=== Material provided ===

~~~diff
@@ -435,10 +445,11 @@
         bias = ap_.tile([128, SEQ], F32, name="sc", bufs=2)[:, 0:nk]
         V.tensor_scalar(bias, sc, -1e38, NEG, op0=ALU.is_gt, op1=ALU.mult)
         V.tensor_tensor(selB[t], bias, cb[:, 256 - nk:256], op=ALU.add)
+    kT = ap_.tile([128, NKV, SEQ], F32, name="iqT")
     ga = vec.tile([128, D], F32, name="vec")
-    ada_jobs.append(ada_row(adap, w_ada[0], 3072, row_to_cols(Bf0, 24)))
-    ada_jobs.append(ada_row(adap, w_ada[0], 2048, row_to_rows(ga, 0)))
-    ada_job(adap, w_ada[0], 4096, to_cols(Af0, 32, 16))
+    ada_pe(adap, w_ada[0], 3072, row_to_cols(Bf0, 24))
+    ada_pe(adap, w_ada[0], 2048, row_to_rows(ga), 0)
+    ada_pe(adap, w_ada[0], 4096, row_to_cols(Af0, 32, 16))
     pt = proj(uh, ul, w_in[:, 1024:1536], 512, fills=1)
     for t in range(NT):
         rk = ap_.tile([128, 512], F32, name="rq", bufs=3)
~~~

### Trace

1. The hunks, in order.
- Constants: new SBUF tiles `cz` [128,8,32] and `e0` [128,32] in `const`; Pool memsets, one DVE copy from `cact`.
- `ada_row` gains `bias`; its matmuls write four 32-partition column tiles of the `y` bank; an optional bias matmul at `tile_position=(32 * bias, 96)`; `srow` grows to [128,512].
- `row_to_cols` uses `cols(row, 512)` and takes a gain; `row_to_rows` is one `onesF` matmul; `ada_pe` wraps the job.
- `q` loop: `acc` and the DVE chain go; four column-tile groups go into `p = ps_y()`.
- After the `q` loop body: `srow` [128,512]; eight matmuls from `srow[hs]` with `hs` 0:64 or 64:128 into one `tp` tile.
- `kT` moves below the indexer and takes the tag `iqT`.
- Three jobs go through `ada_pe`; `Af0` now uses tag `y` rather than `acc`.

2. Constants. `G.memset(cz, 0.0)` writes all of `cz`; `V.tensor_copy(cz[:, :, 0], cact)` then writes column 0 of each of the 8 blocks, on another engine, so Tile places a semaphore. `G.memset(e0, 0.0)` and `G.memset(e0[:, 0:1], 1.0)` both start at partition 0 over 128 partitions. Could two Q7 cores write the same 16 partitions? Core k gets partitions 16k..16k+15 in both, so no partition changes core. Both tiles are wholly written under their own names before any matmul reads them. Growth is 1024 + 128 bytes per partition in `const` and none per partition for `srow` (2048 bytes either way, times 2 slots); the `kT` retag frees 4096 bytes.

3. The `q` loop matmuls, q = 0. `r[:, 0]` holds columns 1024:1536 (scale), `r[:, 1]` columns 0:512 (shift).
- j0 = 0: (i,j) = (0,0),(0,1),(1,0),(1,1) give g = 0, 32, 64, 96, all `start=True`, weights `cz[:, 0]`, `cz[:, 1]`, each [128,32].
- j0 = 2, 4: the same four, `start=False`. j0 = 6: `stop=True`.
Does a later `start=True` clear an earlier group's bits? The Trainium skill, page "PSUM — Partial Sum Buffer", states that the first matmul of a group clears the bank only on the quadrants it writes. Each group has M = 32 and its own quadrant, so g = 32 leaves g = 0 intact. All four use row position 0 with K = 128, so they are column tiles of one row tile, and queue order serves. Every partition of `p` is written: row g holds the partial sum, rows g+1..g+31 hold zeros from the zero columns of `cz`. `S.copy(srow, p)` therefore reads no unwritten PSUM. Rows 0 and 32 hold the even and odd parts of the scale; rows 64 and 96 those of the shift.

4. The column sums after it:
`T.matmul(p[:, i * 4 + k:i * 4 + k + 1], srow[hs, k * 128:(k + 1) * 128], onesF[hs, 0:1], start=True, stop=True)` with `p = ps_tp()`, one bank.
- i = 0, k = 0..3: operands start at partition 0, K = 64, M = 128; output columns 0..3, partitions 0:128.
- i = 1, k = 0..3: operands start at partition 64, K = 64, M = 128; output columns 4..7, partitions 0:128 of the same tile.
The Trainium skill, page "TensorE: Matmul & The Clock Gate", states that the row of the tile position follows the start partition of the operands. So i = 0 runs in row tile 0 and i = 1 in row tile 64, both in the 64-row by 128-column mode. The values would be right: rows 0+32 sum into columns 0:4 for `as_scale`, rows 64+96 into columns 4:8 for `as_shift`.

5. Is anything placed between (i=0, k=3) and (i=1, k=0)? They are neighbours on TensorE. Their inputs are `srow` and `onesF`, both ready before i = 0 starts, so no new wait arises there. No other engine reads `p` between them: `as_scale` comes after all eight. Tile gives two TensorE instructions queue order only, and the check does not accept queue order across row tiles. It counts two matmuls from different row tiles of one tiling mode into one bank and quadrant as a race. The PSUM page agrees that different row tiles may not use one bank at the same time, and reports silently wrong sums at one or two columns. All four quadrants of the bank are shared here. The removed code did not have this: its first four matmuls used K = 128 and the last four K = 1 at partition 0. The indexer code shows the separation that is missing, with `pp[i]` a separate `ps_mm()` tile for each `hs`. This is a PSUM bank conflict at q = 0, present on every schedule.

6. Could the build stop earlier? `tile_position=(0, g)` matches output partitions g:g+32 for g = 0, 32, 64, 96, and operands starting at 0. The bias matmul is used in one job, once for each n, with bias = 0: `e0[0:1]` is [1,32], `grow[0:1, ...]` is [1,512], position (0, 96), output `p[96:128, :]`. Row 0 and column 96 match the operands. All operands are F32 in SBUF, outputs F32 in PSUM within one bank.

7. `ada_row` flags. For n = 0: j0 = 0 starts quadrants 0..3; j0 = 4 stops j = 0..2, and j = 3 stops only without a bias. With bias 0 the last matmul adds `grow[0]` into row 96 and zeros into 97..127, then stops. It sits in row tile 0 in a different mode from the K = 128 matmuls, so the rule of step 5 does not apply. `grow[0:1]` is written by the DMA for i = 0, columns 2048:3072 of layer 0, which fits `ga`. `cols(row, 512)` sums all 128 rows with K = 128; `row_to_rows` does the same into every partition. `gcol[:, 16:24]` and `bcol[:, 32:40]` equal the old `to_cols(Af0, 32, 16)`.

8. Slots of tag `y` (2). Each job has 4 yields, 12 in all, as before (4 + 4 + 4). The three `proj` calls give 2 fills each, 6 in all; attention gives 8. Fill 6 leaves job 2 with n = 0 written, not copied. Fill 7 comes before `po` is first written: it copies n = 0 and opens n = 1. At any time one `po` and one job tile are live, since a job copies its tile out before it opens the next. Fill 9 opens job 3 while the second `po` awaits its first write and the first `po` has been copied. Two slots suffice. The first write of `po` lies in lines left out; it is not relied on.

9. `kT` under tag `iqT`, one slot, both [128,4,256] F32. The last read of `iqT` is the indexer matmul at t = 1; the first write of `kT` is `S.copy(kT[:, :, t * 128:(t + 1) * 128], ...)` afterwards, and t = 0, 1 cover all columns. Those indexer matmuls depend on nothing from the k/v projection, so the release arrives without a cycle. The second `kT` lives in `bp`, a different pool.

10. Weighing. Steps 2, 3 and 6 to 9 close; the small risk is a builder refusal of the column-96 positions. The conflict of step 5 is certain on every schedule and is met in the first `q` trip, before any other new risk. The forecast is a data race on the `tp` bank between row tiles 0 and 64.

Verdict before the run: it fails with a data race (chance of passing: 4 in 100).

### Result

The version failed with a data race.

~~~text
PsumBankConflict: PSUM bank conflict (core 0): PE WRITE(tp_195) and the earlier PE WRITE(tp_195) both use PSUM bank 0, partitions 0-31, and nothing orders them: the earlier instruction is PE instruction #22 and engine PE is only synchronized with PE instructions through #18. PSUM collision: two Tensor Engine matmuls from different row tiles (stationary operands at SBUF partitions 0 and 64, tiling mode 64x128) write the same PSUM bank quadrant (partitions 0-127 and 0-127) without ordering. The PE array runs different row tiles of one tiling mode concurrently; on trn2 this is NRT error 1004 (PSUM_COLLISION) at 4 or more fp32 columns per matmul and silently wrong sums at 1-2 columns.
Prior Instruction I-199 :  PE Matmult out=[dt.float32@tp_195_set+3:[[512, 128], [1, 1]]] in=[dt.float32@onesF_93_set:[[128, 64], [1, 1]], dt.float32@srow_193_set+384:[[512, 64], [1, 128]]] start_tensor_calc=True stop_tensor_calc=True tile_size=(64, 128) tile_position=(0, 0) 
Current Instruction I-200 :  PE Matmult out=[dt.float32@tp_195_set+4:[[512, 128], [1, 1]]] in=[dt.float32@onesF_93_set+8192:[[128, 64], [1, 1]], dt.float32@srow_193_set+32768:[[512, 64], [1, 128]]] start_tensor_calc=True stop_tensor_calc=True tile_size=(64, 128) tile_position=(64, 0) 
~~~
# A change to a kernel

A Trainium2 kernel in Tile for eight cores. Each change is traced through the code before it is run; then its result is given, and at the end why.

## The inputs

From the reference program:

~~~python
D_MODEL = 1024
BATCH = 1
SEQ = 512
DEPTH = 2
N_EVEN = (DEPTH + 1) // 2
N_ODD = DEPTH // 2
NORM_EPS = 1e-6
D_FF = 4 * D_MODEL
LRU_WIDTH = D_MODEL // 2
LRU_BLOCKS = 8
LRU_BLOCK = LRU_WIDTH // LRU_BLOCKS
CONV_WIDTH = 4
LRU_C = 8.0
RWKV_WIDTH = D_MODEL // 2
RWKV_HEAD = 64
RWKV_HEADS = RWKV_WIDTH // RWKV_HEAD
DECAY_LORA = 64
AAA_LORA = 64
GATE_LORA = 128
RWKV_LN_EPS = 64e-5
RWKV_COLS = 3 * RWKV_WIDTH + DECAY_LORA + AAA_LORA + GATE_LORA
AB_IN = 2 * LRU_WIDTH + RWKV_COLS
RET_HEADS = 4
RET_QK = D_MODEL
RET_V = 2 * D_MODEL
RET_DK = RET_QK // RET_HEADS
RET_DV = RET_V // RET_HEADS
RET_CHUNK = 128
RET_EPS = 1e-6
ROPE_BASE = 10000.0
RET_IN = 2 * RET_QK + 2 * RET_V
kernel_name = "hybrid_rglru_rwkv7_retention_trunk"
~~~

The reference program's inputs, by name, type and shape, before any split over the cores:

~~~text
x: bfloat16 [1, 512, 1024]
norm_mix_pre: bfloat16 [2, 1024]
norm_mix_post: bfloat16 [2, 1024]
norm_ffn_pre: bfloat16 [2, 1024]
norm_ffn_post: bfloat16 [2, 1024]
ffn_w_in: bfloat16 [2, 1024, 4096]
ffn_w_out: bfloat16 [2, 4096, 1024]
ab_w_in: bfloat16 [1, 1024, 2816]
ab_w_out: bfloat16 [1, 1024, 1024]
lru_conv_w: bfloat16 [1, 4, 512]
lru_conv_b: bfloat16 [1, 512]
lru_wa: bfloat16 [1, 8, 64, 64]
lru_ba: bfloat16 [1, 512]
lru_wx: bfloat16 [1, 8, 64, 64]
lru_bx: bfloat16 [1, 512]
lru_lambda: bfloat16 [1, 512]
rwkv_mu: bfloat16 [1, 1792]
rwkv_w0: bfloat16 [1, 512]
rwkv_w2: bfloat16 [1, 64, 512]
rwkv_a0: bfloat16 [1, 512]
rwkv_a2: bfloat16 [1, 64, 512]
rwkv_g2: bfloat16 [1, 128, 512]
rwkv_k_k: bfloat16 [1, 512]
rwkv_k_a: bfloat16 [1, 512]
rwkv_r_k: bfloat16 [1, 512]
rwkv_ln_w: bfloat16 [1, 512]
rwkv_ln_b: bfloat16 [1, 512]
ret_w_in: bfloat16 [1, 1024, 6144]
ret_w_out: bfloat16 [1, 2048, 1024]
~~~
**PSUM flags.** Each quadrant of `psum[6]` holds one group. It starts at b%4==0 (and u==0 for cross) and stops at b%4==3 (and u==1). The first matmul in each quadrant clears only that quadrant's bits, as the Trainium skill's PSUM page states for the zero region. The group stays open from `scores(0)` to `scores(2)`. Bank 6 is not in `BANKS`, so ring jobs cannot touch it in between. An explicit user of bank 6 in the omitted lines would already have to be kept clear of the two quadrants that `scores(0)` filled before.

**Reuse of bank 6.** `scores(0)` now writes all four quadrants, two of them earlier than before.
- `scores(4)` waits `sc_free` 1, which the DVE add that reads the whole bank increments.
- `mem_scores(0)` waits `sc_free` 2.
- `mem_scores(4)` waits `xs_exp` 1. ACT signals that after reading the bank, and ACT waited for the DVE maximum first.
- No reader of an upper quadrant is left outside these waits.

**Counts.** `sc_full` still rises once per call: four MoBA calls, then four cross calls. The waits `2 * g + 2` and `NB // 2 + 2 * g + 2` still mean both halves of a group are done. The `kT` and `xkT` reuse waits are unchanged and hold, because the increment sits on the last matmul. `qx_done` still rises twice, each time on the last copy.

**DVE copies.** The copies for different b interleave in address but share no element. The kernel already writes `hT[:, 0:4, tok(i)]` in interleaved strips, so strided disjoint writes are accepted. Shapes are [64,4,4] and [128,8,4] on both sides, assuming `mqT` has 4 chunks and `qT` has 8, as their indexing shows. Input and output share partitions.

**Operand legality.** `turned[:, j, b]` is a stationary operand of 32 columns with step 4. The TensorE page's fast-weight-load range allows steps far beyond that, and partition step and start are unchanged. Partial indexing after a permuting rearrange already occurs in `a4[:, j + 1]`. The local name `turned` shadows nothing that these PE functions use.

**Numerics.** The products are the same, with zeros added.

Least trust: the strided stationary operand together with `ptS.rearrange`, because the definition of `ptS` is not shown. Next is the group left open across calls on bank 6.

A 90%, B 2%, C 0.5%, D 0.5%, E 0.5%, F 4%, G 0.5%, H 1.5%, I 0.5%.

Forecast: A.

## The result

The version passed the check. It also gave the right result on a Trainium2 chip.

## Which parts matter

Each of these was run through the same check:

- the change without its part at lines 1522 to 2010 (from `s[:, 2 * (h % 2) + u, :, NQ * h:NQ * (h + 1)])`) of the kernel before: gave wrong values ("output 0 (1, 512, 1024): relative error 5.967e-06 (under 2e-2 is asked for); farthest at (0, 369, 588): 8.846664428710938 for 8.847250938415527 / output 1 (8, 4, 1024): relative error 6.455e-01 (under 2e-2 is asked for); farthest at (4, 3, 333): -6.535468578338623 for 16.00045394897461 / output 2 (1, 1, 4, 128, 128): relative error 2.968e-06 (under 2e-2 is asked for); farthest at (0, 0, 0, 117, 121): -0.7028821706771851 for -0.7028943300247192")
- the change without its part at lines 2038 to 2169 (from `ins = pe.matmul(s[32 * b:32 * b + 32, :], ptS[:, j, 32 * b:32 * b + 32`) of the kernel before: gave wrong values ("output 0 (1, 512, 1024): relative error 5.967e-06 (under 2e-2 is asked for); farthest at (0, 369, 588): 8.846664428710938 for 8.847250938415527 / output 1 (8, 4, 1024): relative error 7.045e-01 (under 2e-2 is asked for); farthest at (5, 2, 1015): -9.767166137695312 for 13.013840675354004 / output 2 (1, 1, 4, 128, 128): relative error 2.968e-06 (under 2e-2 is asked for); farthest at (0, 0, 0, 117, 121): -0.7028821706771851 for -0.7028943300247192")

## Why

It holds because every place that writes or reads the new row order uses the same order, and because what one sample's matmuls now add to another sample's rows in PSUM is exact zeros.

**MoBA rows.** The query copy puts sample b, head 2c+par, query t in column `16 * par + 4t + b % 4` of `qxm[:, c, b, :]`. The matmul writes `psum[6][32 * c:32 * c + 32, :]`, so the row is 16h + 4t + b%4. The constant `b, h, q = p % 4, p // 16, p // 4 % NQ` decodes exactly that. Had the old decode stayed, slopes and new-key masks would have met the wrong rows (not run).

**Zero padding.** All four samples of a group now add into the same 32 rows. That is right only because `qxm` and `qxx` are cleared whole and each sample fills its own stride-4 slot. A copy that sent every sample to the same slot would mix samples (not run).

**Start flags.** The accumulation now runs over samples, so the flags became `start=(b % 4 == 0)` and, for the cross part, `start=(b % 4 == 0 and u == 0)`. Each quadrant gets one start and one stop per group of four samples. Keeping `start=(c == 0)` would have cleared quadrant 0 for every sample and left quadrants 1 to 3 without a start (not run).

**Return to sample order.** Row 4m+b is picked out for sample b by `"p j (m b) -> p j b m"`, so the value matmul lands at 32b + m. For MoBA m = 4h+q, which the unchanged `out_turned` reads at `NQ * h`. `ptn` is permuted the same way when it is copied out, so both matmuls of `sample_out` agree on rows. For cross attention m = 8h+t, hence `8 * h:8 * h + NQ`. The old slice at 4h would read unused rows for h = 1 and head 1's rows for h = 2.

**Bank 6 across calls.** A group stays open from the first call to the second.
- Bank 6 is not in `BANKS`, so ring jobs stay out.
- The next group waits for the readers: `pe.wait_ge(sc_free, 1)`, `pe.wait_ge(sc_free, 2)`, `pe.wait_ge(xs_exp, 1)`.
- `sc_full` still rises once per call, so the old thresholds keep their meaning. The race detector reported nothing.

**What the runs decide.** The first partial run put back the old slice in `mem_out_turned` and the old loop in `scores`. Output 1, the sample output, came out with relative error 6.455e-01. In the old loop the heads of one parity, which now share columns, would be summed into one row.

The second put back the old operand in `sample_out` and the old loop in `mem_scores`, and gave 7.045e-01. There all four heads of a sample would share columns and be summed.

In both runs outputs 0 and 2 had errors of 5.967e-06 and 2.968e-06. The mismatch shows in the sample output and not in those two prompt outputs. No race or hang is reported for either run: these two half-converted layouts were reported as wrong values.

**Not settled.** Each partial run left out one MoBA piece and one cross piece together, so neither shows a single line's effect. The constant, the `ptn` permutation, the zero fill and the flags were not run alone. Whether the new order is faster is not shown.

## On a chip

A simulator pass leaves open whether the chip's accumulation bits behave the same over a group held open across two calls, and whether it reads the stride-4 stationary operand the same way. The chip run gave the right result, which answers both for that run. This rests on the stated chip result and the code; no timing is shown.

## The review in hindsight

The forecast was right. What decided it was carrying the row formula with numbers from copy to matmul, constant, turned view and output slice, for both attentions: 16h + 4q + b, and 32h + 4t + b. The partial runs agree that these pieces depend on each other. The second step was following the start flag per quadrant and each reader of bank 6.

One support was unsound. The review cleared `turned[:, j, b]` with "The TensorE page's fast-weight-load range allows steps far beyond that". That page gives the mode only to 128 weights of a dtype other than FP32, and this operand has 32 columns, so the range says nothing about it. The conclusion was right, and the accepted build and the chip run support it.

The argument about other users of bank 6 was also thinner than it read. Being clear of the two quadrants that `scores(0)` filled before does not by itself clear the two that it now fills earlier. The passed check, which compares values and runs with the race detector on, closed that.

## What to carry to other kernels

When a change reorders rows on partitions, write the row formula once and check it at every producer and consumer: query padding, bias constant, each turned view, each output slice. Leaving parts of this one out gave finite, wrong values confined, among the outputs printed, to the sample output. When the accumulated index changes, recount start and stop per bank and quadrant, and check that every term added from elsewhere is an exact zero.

===

* [The task]
Please, from the entries above, set down exactly the lines from the one containing "- i = 1, k = 0..3: operands" through the one containing "Matmul & The", and only those.

* [Output for this exercise]
- i = 1, k = 0..3: operands start at partition 64, K = 64, M = 128; output columns 4..7, partitions 0:128 of the same tile.
The Trainium skill, page "TensorE: Matmul & The Clock Gate", states that the row of the tile position follows the start partition of the operands. So i = 0 runs in row tile 0 and i = 1 in row tile 64, both in the 64-row by 128-column mode. The values would be right: rows 0+32 sum into columns 0:4 for `as_scale`, rows 64+96 into columns 4:8 for `as_shift`.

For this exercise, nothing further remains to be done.